## DATA FOR THE TASK

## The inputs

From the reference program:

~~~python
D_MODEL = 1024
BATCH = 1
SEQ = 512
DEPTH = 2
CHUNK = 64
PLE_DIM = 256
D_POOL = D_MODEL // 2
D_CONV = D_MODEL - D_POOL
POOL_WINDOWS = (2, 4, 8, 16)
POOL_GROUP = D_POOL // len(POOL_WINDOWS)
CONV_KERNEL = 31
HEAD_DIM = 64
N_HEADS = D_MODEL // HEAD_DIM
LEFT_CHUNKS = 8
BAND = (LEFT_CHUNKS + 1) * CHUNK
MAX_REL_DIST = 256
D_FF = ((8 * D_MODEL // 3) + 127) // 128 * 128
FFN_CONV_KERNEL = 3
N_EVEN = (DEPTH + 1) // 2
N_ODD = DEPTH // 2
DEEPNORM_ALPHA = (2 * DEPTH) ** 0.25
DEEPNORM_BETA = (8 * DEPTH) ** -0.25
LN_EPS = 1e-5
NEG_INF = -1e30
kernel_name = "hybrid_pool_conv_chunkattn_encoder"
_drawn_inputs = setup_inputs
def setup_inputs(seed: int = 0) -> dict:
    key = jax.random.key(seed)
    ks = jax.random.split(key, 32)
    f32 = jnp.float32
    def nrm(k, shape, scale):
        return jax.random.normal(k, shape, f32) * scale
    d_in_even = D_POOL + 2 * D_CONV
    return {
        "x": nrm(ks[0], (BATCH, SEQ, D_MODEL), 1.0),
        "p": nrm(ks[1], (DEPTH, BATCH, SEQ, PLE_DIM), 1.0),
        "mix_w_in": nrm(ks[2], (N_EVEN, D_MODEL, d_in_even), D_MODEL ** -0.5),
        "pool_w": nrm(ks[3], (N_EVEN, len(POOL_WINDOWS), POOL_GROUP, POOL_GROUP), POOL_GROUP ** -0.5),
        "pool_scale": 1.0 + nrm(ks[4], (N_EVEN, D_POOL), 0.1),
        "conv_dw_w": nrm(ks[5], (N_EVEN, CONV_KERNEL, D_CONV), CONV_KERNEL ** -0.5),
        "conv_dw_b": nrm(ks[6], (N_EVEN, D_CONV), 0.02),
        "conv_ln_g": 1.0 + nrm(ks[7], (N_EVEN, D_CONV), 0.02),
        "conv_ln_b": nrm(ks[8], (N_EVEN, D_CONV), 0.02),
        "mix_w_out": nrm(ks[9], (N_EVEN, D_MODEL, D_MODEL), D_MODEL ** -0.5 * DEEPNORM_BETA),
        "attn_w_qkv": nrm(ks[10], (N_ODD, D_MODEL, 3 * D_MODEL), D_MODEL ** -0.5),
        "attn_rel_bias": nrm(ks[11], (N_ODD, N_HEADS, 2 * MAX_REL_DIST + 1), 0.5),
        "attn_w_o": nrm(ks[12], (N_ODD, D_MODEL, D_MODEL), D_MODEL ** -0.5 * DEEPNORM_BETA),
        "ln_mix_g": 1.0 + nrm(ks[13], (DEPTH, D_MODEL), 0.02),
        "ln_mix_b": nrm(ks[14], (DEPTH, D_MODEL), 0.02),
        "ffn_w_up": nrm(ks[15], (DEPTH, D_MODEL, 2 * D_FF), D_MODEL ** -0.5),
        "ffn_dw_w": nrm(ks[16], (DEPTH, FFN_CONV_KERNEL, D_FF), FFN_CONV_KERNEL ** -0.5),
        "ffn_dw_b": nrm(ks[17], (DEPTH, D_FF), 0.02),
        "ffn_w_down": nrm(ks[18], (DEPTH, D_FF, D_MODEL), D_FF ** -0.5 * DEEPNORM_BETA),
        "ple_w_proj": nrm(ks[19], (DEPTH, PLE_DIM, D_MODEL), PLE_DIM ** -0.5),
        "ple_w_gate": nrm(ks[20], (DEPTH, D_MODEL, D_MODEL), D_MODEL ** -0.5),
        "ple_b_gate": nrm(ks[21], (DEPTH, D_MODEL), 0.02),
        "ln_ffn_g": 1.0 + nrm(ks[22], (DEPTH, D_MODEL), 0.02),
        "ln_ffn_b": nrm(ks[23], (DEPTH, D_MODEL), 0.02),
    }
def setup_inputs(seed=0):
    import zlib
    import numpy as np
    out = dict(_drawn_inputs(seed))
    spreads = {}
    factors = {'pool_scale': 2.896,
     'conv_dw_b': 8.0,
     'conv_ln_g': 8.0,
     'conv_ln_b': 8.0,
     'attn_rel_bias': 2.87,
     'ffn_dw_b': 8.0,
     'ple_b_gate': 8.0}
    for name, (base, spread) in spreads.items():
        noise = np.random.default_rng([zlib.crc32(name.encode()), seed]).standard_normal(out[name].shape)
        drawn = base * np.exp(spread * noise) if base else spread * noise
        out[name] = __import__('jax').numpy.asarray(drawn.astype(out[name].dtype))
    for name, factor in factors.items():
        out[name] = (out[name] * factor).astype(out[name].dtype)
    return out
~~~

---

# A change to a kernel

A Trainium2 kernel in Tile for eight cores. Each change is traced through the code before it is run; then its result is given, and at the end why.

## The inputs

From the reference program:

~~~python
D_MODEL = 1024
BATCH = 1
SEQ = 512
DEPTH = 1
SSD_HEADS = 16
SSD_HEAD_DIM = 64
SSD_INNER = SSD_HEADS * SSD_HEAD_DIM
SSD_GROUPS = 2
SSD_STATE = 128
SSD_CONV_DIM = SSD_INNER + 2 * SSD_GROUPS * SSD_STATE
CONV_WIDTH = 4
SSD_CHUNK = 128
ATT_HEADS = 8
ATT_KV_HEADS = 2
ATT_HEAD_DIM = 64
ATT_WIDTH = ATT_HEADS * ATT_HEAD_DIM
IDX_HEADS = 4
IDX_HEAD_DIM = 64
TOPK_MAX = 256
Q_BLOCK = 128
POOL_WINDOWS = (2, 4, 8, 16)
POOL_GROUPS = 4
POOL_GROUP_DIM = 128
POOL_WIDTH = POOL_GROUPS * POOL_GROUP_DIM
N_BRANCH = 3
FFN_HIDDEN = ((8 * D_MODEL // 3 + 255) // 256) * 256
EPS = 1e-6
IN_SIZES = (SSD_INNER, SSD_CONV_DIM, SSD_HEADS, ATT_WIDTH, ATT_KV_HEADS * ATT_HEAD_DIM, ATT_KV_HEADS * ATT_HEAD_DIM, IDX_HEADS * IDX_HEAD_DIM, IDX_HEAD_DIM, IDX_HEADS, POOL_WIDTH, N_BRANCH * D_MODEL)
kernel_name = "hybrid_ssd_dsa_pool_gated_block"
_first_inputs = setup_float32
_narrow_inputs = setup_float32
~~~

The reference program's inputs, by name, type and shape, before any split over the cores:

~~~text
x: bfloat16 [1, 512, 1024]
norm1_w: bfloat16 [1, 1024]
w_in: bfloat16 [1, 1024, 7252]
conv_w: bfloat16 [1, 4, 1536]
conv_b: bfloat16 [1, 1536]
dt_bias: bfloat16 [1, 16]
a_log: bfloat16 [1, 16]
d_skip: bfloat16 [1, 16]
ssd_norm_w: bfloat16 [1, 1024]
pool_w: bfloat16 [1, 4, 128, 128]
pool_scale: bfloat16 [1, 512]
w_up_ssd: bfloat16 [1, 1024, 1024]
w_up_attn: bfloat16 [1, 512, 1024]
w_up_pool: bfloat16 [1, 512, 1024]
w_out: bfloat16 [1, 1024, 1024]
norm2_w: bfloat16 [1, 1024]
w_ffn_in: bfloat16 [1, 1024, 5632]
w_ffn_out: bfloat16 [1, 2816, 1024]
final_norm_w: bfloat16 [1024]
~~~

## PROBLEM
In the listing above, find the line containing "N_HEADS = D_MODEL // HEAD_DIM" and the line containing "f32 = jnp.float32", then retype both and every line between them exactly, with nothing else.

## ANSWER SECTION
N_HEADS = D_MODEL // HEAD_DIM
LEFT_CHUNKS = 8
BAND = (LEFT_CHUNKS + 1) * CHUNK
MAX_REL_DIST = 256
D_FF = ((8 * D_MODEL // 3) + 127) // 128 * 128
FFN_CONV_KERNEL = 3
N_EVEN = (DEPTH + 1) // 2
N_ODD = DEPTH // 2
DEEPNORM_ALPHA = (2 * DEPTH) ** 0.25
DEEPNORM_BETA = (8 * DEPTH) ** -0.25
LN_EPS = 1e-5
NEG_INF = -1e30
kernel_name = "hybrid_pool_conv_chunkattn_encoder"
_drawn_inputs = setup_inputs
def setup_inputs(seed: int = 0) -> dict:
    key = jax.random.key(seed)
    ks = jax.random.split(key, 32)
    f32 = jnp.float32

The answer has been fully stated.